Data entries

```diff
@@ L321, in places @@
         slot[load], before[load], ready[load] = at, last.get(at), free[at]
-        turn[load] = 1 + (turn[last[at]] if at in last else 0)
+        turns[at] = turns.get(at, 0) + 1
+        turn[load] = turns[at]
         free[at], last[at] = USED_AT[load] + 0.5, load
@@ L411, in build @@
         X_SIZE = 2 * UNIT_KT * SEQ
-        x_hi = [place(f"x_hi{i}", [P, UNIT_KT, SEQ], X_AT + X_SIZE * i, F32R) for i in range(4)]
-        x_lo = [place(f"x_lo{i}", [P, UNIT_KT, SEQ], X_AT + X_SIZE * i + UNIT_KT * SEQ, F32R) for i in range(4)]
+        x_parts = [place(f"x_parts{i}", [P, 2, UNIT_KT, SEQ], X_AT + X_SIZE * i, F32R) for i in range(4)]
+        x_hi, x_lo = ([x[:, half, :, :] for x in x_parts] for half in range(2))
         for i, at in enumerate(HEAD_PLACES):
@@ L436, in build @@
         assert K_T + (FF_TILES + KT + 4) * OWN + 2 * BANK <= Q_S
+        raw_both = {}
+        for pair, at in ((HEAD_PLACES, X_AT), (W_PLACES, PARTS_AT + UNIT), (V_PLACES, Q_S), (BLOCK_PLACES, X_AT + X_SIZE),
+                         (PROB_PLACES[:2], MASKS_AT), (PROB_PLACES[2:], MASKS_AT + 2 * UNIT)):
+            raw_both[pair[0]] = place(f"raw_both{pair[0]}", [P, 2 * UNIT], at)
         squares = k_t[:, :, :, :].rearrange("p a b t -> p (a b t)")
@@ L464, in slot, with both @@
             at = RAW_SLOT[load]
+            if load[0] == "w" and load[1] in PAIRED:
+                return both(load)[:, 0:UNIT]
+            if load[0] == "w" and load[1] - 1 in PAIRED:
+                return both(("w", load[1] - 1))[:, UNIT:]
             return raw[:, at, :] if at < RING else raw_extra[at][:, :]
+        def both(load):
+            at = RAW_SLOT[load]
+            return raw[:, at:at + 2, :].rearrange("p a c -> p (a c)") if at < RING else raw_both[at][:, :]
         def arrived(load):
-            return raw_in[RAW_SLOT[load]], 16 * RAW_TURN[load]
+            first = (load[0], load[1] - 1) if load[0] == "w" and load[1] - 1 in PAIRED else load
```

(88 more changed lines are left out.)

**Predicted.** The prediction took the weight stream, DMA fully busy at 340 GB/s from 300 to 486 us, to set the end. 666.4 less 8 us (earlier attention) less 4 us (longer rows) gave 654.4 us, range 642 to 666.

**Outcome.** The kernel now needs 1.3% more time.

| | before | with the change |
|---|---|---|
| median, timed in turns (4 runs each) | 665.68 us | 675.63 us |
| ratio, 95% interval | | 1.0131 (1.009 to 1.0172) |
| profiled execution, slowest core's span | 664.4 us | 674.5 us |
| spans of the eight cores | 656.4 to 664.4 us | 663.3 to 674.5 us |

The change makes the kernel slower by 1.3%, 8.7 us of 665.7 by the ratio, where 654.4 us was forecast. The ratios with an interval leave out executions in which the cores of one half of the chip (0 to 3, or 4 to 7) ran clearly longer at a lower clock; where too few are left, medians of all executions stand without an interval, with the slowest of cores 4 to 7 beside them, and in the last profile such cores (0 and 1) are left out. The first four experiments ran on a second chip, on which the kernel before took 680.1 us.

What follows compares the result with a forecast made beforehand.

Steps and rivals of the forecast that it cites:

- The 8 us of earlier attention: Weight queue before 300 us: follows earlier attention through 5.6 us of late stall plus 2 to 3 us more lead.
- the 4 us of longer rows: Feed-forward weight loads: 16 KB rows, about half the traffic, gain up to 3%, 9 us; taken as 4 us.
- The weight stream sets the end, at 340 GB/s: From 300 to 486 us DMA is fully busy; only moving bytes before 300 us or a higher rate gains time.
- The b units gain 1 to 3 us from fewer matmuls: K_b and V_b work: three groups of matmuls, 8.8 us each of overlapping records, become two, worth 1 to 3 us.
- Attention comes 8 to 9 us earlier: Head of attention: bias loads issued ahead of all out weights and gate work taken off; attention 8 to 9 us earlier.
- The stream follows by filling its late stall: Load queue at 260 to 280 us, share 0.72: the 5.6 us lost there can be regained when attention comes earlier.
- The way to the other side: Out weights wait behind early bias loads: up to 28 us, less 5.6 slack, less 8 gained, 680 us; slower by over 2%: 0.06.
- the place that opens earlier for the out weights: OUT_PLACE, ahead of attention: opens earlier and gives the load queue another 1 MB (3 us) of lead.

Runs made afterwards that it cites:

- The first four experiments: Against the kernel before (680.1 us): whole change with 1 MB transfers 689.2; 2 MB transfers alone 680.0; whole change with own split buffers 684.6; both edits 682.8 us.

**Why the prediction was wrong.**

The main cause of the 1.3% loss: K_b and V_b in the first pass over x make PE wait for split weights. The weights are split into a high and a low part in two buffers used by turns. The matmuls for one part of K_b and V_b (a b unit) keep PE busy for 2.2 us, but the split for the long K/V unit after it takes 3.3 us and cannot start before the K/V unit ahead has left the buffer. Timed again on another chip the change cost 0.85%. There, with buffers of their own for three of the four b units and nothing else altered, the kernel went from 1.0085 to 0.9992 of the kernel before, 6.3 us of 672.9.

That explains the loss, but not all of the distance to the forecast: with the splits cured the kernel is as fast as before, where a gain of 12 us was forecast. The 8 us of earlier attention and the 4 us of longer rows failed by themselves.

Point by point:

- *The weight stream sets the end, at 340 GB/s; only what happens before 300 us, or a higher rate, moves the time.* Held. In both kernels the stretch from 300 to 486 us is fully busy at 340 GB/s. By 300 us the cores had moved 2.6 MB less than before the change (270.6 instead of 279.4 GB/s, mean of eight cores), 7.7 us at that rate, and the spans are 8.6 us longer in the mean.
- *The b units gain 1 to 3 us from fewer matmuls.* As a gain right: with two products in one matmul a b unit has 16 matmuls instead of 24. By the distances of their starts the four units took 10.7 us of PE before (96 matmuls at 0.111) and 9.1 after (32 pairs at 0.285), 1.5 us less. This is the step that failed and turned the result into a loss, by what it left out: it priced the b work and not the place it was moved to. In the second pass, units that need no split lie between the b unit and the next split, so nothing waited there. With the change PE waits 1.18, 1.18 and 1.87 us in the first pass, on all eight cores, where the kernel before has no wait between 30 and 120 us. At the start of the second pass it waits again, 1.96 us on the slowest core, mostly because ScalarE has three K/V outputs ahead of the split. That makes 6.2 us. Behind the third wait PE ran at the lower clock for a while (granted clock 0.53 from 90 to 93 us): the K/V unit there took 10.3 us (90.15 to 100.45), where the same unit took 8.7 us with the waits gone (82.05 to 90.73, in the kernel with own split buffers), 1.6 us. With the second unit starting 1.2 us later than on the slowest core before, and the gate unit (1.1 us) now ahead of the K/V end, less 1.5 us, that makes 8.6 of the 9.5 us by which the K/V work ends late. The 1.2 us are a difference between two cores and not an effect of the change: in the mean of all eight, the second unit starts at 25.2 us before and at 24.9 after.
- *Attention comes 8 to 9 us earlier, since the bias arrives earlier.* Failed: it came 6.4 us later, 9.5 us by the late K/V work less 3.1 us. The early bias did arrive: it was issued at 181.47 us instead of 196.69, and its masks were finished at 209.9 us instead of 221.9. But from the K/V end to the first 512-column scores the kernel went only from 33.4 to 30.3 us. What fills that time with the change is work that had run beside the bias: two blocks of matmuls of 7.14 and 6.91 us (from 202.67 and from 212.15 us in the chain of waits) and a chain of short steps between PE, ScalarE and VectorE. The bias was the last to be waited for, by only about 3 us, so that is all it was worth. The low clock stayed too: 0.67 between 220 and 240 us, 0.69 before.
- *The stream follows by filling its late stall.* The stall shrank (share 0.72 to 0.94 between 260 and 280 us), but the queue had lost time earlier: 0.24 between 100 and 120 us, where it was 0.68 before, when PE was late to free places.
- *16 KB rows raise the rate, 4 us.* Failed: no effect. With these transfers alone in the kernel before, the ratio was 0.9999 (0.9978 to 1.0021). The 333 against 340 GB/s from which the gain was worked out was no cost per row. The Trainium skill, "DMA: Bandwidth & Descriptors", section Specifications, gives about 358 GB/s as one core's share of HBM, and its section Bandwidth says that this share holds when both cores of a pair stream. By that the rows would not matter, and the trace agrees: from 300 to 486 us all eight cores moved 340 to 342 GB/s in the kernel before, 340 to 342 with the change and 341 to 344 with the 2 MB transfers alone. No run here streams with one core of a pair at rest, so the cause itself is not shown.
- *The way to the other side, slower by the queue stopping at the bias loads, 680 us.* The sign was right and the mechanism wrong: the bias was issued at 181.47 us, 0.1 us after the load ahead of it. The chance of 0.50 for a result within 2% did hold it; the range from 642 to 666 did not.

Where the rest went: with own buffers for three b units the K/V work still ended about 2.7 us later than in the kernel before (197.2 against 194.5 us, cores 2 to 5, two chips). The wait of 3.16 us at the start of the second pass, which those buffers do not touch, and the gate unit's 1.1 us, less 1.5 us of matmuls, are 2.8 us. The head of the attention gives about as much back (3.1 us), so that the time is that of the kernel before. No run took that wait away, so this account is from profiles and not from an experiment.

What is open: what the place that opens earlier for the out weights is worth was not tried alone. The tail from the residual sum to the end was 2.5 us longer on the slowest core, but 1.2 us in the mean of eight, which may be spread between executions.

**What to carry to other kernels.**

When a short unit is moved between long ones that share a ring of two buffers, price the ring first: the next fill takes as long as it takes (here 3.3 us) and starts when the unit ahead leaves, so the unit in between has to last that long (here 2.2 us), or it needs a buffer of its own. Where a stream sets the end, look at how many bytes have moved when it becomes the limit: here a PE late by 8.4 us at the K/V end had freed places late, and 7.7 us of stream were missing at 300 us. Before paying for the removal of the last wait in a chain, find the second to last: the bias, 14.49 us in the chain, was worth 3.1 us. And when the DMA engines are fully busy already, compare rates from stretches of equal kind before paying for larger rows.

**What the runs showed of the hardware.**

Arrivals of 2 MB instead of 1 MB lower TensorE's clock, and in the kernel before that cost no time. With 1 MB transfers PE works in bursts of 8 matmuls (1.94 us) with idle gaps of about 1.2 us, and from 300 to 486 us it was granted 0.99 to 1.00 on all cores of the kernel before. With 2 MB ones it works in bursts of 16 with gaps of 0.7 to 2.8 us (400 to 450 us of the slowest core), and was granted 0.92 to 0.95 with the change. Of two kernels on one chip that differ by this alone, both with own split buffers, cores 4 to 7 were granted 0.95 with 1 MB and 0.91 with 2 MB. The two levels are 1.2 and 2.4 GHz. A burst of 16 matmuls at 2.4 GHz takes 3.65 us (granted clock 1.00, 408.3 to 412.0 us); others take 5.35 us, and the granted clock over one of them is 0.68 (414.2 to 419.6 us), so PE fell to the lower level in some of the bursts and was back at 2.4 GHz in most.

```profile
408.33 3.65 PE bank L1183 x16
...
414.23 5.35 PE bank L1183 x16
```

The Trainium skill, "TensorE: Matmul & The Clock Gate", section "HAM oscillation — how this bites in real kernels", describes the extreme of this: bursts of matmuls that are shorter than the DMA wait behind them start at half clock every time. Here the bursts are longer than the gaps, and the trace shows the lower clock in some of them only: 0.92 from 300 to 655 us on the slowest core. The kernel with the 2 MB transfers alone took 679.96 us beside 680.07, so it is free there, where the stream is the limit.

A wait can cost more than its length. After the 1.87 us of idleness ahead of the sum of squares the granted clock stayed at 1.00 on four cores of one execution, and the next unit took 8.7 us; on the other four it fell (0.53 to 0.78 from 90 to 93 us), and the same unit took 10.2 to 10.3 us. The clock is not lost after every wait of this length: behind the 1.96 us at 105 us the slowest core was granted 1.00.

...

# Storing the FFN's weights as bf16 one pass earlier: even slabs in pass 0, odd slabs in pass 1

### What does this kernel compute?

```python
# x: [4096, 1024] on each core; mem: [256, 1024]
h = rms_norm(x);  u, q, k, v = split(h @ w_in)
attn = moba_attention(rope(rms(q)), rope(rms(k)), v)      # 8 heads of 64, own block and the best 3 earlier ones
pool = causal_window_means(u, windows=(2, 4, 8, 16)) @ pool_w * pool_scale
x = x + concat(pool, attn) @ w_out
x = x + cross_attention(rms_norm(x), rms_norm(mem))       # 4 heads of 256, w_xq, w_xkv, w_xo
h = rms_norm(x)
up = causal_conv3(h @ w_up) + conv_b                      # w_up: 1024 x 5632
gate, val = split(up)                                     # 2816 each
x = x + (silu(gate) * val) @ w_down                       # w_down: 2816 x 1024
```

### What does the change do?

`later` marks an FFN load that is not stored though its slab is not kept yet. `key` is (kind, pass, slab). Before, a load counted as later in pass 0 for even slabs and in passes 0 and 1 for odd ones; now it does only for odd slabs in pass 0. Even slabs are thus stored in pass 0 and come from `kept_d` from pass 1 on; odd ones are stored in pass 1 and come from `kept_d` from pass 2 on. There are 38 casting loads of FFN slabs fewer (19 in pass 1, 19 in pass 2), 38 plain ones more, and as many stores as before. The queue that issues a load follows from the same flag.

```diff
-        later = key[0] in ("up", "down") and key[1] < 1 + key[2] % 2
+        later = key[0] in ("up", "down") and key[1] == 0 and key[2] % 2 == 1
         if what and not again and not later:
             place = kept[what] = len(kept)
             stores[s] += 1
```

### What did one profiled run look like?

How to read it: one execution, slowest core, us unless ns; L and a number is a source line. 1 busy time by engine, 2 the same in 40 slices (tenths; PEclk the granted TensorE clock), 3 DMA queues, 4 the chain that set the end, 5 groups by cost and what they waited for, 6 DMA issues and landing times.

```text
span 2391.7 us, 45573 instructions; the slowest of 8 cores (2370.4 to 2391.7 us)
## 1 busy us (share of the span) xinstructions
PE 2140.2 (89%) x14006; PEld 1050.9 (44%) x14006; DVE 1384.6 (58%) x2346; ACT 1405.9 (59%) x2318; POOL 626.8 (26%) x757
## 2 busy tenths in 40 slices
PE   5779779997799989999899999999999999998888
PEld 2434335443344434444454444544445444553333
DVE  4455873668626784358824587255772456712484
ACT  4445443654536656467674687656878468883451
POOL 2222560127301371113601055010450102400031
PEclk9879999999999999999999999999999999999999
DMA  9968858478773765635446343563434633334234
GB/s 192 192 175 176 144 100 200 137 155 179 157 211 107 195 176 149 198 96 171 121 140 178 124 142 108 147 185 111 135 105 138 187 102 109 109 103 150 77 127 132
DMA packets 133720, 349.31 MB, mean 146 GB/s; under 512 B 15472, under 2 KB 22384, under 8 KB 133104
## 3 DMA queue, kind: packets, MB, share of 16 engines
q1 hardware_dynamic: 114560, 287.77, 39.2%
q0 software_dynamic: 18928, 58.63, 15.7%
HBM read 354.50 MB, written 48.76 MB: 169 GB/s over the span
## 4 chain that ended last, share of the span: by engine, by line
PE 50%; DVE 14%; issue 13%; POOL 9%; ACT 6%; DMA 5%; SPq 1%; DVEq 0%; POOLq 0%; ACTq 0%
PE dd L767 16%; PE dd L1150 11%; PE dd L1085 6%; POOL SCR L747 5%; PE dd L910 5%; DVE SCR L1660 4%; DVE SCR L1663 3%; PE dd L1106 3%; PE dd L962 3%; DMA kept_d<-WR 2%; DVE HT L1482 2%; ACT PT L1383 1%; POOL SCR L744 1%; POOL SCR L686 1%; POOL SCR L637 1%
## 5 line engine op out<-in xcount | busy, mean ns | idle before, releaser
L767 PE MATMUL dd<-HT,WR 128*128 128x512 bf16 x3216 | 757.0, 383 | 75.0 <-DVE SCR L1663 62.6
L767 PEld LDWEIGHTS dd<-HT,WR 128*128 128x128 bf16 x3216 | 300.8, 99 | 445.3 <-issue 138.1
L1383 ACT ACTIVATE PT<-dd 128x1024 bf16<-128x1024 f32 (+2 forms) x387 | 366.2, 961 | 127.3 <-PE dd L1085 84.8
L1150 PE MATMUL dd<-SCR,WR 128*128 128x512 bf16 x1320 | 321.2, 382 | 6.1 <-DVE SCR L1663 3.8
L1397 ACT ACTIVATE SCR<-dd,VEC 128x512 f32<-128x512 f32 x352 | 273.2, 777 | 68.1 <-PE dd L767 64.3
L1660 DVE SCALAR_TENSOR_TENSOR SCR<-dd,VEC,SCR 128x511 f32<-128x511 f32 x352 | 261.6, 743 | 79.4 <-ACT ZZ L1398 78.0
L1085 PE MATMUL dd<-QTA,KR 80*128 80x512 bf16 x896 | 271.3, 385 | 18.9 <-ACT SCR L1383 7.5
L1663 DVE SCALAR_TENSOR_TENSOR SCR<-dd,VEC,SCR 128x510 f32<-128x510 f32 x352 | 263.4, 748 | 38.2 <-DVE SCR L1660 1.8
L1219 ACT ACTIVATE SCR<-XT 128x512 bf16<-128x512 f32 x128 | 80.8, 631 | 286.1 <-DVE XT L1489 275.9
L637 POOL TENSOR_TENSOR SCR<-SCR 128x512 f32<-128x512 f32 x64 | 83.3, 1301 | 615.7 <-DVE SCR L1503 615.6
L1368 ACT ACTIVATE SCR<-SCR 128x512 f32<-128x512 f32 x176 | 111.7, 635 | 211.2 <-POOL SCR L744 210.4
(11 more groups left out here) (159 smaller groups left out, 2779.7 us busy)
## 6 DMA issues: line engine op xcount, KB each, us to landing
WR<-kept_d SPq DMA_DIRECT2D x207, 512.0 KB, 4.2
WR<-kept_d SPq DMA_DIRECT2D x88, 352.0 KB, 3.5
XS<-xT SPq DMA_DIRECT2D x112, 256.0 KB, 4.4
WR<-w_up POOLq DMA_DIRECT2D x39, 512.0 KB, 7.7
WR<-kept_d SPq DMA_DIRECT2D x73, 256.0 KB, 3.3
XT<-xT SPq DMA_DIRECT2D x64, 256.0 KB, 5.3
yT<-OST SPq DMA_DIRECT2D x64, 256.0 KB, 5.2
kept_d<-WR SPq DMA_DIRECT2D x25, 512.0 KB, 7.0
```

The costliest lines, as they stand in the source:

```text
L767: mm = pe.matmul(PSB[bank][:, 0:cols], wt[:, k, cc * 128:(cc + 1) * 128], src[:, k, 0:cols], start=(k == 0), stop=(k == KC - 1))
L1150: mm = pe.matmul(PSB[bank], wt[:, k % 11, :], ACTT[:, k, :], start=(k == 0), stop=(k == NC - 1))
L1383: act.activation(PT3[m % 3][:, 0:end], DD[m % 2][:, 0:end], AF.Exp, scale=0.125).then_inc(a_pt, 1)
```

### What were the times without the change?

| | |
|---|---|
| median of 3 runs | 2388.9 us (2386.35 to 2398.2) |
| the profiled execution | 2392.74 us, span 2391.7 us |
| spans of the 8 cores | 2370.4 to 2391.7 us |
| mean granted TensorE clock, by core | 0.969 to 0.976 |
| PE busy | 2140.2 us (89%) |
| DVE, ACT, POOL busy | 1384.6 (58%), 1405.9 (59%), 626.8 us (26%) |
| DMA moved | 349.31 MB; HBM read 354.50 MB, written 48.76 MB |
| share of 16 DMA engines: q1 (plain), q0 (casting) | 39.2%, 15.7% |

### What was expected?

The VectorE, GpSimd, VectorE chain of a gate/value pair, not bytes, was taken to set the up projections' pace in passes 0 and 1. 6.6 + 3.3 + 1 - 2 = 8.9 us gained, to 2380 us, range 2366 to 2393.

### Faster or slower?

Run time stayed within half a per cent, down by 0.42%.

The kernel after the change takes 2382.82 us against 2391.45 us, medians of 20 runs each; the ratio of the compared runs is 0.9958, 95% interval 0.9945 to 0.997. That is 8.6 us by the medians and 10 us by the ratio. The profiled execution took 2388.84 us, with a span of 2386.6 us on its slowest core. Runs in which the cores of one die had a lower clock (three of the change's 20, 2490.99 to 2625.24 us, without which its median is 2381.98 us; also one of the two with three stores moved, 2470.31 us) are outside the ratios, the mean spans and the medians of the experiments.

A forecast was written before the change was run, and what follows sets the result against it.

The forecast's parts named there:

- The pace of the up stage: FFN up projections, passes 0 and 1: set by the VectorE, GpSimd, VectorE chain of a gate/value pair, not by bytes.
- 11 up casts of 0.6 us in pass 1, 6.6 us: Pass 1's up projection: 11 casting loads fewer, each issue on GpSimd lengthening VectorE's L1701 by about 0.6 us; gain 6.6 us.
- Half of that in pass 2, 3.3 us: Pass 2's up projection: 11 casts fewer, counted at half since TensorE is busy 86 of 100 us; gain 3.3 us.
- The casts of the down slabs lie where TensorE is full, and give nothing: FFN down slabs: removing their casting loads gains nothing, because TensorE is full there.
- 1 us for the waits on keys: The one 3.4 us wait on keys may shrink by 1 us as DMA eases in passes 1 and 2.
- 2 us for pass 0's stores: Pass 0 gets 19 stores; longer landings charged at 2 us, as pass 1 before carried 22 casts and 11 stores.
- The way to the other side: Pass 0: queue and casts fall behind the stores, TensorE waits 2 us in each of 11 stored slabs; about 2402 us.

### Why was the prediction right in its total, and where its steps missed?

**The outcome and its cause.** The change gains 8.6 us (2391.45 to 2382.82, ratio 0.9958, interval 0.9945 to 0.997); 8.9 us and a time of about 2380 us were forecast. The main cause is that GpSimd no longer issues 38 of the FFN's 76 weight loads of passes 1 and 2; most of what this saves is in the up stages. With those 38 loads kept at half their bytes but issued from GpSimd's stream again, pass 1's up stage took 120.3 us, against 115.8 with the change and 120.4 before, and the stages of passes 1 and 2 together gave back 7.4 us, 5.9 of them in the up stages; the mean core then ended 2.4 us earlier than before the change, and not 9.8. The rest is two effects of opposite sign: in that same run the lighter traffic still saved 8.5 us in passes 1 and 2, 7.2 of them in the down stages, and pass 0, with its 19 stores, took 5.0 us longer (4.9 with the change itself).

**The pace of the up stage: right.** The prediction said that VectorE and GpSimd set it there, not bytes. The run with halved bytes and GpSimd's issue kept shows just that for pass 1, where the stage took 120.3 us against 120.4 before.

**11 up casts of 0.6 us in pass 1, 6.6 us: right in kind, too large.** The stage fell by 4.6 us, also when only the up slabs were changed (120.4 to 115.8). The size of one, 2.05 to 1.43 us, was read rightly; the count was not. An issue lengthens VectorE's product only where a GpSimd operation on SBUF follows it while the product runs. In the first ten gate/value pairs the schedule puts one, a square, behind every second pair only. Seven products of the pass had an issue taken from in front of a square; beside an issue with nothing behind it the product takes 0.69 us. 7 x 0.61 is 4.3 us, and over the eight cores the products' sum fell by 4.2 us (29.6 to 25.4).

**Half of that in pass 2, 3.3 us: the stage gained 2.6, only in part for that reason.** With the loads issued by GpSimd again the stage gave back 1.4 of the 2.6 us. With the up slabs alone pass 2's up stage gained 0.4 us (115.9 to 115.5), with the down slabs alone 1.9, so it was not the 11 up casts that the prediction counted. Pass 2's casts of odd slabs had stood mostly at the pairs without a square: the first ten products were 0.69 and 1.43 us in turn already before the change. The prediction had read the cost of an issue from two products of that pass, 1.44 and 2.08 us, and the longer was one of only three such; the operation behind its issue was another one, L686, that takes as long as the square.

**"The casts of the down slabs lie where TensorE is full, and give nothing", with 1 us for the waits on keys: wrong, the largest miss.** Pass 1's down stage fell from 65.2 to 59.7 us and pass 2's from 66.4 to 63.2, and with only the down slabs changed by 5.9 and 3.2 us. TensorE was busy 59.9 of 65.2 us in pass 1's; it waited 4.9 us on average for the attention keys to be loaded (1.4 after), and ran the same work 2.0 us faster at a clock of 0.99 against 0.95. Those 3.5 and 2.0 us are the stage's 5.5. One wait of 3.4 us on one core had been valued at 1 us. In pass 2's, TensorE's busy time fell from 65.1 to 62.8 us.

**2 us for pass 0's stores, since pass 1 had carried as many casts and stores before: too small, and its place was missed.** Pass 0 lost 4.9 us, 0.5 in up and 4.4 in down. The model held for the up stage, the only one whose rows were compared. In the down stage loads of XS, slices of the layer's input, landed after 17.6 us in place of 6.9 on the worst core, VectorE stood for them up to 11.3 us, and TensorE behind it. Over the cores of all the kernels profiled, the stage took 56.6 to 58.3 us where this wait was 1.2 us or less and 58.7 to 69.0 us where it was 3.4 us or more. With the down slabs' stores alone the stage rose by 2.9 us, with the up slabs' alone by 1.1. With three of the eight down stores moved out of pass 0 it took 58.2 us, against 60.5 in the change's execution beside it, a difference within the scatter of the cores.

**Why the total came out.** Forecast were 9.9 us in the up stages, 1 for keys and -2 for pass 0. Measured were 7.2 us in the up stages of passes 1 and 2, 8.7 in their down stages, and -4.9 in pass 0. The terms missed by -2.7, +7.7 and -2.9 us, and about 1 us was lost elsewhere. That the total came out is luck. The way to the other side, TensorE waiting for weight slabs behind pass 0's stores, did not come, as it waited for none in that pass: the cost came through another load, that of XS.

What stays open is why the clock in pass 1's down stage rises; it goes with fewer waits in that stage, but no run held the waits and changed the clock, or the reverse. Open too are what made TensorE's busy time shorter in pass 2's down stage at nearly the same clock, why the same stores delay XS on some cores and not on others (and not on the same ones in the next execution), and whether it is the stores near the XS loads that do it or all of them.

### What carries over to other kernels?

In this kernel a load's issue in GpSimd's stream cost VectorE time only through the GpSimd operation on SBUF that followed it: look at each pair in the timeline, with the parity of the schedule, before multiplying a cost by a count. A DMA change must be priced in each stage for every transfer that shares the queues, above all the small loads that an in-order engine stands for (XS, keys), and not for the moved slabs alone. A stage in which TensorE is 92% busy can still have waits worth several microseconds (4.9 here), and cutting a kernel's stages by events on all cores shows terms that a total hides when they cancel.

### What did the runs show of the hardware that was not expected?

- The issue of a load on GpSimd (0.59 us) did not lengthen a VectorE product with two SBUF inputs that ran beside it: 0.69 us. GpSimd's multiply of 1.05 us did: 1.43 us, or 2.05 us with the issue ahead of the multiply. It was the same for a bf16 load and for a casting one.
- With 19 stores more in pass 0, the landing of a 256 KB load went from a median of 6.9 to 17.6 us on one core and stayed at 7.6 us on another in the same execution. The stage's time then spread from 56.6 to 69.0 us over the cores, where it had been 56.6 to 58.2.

Task description =
Lines to set down from above: the line with "- The b units", the line with "- The way to the other side: Out", and every line between, each exactly as written.

Result =
- The b units gain 1 to 3 us from fewer matmuls: K_b and V_b work: three groups of matmuls, 8.8 us each of overlapping records, become two, worth 1 to 3 us.
- Attention comes 8 to 9 us earlier: Head of attention: bias loads issued ahead of all out weights and gate work taken off; attention 8 to 9 us earlier.
- The stream follows by filling its late stall: Load queue at 260 to 280 us, share 0.72: the 5.6 us lost there can be regained when attention comes earlier.
- The way to the other side: Out weights wait behind early bias loads: up to 28 us, less 5.6 slack, less 8 gained, 680 us; slower by over 2%: 0.06.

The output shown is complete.